▶ About this task
From the records that follow, copy every line that contains the word "version".

- Opening Delimiter -

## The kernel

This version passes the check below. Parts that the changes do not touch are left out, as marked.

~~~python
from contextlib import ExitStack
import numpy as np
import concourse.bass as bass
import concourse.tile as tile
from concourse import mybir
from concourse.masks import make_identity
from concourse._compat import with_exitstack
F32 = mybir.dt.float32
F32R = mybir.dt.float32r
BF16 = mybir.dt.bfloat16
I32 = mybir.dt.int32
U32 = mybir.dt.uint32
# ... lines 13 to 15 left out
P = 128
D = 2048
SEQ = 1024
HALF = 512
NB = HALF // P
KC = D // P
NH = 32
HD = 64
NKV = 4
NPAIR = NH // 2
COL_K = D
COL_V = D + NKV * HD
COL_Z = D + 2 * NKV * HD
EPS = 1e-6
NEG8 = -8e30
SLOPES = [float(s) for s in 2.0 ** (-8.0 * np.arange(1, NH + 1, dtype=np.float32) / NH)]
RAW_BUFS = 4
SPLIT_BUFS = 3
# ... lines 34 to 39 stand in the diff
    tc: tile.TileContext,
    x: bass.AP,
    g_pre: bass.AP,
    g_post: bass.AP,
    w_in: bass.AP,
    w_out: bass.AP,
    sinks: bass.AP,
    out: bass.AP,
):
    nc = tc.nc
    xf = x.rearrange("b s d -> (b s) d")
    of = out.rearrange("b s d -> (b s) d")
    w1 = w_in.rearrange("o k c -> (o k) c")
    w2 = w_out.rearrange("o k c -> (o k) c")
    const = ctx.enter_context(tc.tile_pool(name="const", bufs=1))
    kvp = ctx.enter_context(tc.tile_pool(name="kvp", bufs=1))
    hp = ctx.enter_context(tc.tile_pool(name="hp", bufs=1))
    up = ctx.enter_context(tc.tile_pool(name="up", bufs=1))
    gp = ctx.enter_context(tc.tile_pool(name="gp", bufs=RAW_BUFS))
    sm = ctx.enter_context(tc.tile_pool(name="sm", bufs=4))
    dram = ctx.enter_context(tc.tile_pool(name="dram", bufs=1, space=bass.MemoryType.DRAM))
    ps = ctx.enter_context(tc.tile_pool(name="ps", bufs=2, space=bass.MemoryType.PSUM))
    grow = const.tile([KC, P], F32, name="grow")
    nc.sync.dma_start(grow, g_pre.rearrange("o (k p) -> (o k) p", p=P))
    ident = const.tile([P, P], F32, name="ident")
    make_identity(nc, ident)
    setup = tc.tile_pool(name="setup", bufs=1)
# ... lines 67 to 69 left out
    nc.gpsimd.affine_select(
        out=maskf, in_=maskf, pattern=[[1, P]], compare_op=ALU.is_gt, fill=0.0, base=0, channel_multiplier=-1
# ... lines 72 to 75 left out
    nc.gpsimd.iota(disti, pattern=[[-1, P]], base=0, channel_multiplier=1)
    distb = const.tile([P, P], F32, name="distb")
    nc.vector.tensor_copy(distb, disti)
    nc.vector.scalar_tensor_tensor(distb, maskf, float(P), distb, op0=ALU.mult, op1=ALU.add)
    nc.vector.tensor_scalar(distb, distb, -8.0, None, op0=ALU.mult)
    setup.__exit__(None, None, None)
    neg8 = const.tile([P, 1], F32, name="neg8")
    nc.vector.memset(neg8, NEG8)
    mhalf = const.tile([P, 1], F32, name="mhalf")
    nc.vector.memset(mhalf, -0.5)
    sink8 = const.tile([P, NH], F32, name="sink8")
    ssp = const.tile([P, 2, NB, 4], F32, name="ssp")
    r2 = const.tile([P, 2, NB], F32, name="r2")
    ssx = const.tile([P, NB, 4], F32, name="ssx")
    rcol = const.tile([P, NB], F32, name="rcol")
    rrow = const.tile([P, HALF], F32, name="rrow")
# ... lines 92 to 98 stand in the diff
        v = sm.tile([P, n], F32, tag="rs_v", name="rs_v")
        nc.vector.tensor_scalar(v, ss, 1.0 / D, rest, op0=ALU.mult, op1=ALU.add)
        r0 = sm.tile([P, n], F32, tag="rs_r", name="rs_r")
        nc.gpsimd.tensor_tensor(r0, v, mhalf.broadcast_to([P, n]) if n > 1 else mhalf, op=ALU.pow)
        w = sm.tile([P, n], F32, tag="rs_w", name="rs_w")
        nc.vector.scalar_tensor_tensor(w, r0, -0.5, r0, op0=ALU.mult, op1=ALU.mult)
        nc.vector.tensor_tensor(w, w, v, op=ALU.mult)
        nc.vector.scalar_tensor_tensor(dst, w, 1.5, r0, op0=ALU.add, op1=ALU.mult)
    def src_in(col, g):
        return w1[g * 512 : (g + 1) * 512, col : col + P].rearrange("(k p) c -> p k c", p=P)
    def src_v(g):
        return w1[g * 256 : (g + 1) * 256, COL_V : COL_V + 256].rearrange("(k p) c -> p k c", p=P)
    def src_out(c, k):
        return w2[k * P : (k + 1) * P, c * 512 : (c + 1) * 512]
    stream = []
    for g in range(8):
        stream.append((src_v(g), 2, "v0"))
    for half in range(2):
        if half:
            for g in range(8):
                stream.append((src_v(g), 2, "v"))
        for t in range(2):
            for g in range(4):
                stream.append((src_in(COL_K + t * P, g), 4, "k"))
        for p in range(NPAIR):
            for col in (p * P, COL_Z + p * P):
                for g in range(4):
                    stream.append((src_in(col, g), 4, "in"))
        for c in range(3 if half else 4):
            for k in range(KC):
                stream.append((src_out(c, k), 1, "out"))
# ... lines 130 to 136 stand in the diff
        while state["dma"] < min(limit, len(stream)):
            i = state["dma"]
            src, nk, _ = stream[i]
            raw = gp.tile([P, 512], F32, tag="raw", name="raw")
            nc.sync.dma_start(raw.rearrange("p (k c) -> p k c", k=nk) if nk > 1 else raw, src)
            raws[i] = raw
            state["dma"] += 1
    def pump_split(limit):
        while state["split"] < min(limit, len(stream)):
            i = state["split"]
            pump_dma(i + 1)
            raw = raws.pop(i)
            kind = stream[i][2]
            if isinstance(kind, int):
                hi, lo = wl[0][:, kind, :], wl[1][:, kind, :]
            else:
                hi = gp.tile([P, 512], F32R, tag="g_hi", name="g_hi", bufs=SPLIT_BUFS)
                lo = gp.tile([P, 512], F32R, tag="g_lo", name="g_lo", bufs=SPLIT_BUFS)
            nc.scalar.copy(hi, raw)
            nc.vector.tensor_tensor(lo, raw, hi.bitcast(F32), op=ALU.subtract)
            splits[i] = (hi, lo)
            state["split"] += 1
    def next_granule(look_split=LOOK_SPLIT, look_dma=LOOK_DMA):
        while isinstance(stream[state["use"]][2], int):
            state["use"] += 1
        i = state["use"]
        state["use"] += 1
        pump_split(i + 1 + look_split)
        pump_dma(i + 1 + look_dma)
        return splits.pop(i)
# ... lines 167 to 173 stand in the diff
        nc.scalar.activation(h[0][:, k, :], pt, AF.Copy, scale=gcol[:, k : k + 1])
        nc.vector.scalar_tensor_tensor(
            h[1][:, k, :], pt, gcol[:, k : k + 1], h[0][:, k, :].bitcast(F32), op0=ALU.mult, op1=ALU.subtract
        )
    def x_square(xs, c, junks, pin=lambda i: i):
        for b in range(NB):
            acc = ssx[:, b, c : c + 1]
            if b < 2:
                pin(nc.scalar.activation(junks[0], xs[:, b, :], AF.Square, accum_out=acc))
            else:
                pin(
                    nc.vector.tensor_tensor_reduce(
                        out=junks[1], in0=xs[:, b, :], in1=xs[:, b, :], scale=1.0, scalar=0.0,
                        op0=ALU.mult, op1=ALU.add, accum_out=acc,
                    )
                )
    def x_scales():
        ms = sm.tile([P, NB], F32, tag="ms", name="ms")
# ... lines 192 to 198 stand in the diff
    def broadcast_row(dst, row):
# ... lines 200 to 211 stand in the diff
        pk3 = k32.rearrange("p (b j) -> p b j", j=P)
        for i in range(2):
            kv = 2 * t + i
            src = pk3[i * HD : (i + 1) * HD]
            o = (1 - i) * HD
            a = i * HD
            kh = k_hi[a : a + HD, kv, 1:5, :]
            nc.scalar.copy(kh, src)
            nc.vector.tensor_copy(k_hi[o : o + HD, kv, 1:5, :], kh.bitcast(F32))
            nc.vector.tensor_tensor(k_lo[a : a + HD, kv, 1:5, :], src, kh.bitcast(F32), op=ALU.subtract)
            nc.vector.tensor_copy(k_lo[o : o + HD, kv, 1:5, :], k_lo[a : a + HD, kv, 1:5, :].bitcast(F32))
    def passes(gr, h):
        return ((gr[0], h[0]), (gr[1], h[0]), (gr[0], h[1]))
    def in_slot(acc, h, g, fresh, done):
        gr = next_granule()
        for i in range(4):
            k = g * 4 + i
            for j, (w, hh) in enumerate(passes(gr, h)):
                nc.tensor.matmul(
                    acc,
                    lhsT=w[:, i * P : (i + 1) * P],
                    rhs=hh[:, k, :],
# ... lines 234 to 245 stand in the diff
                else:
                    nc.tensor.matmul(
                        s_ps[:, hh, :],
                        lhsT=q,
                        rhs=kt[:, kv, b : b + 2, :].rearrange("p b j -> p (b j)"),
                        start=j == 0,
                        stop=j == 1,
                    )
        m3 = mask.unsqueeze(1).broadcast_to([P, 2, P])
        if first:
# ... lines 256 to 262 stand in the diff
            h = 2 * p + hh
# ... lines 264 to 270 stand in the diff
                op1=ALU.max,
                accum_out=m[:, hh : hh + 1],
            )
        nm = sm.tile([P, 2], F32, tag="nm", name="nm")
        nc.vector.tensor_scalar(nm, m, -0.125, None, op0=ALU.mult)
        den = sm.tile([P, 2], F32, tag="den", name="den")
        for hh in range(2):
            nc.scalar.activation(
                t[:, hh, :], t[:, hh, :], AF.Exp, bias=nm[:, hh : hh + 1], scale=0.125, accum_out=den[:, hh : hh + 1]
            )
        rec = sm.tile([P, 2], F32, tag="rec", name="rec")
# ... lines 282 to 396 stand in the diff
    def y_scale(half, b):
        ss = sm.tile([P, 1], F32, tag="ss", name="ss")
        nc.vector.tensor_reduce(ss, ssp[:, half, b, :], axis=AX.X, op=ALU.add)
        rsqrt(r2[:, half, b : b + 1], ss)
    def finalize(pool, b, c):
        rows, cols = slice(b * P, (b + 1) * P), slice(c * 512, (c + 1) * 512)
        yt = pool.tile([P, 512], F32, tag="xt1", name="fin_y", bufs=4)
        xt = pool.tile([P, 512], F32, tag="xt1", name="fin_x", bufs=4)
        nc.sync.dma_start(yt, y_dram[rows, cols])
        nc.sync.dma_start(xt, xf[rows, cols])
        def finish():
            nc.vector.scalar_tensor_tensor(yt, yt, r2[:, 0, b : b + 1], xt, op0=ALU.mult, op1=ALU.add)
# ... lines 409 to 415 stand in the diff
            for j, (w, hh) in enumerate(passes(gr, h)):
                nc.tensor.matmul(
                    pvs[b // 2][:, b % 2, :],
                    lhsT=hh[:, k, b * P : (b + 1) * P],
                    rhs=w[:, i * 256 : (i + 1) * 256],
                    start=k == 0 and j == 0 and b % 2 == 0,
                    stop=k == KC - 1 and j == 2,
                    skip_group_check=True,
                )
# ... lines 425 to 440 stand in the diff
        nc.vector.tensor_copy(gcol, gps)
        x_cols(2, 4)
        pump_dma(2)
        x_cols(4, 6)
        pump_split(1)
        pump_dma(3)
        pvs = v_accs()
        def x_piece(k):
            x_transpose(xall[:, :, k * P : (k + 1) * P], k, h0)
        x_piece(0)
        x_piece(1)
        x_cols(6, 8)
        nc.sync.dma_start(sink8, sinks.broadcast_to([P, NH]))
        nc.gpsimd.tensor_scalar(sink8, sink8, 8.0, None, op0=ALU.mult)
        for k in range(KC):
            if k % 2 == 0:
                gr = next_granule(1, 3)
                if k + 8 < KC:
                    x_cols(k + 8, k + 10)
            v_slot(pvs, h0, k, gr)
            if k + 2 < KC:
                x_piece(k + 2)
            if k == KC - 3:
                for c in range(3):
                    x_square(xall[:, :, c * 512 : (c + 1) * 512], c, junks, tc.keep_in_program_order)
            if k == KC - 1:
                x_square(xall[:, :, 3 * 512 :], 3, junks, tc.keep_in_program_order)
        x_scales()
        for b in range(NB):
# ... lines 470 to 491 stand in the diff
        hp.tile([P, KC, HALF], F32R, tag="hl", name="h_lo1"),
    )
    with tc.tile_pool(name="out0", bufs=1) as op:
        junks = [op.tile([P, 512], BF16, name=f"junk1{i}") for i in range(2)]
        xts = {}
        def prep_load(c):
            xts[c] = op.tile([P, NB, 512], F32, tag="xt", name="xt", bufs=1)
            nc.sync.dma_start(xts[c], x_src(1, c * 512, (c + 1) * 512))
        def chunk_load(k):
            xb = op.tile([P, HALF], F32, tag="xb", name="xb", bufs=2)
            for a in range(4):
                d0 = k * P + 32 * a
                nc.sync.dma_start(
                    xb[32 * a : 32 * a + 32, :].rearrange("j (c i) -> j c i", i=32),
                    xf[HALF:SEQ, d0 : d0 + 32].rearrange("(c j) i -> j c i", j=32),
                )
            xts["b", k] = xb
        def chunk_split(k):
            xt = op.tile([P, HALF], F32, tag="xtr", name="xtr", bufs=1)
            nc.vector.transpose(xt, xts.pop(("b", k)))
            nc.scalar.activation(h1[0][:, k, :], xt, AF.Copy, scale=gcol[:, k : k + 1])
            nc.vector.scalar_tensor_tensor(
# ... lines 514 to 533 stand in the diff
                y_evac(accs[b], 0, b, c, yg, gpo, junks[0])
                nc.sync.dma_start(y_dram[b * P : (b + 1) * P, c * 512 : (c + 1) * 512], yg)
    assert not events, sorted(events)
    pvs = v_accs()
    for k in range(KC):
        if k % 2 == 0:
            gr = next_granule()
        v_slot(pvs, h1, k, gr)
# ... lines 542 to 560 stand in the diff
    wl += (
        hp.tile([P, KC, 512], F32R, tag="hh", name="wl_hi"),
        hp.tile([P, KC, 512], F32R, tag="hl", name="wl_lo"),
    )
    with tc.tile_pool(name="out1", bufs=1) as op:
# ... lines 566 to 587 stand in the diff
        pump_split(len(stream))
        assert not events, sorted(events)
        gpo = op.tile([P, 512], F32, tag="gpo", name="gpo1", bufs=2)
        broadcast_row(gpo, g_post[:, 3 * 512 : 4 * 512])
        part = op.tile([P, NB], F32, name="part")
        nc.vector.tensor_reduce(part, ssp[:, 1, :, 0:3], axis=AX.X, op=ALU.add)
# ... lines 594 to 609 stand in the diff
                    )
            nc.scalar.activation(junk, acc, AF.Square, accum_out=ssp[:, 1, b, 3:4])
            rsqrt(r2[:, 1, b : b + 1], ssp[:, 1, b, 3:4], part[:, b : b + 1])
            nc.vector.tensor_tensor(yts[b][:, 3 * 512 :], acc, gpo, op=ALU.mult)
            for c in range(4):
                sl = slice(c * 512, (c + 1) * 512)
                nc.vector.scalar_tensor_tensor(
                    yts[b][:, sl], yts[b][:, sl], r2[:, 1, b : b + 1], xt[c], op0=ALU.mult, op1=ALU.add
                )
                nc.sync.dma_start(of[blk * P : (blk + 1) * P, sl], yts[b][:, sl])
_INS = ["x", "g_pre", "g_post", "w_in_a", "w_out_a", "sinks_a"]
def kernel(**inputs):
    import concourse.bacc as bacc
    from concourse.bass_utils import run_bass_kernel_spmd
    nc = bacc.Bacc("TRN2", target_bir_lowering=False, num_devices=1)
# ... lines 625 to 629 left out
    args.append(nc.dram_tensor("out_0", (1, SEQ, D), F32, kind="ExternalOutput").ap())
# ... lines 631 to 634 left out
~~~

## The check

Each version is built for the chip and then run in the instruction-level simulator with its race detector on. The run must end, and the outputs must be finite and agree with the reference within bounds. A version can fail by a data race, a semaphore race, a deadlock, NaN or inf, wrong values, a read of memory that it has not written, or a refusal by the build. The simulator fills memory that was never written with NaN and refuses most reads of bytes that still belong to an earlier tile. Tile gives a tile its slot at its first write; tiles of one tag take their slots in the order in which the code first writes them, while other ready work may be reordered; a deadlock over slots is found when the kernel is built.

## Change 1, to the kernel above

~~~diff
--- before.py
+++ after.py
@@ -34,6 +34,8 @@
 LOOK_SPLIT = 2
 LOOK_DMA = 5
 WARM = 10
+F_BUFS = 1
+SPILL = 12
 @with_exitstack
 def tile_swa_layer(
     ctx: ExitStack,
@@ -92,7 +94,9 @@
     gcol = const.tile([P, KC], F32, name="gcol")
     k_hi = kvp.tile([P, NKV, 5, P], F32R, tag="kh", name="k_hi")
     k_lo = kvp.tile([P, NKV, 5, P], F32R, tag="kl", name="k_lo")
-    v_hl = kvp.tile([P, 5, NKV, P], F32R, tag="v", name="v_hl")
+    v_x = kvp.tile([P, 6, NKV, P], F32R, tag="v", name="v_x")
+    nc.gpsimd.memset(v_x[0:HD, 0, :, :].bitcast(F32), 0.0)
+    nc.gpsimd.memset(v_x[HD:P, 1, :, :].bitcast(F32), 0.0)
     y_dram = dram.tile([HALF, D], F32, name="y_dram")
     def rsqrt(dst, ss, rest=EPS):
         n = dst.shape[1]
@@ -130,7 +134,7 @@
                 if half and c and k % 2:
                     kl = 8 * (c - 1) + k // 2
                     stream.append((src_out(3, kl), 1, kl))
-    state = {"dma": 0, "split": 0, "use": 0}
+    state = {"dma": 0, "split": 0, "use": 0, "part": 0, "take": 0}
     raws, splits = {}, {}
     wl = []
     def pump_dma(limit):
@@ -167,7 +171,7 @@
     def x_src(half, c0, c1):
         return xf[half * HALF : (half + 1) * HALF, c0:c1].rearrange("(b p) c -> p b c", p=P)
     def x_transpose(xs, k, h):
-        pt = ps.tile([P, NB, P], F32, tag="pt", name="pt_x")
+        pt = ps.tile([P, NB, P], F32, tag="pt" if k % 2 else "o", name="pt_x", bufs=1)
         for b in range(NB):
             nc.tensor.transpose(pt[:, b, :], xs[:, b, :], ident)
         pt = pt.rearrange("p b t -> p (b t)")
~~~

- Closing Delimiter -

▶ Output for this task
This version passes the check below. Parts that the changes do not touch are left out, as marked.
Each version is built for the chip and then run in the instruction-level simulator with its race detector on. The run must end, and the outputs must be finite and agree with the reference within bounds. A version can fail by a data race, a semaphore race, a deadlock, NaN or inf, wrong values, a read of memory that it has not written, or a refusal by the build. The simulator fills memory that was never written with NaN and refuses most reads of bytes that still belong to an earlier tile. Tile gives a tile its slot at its first write; tiles of one tag take their slots in the order in which the code first writes them, while other ready work may be reordered; a deadlock over slots is found when the kernel is built.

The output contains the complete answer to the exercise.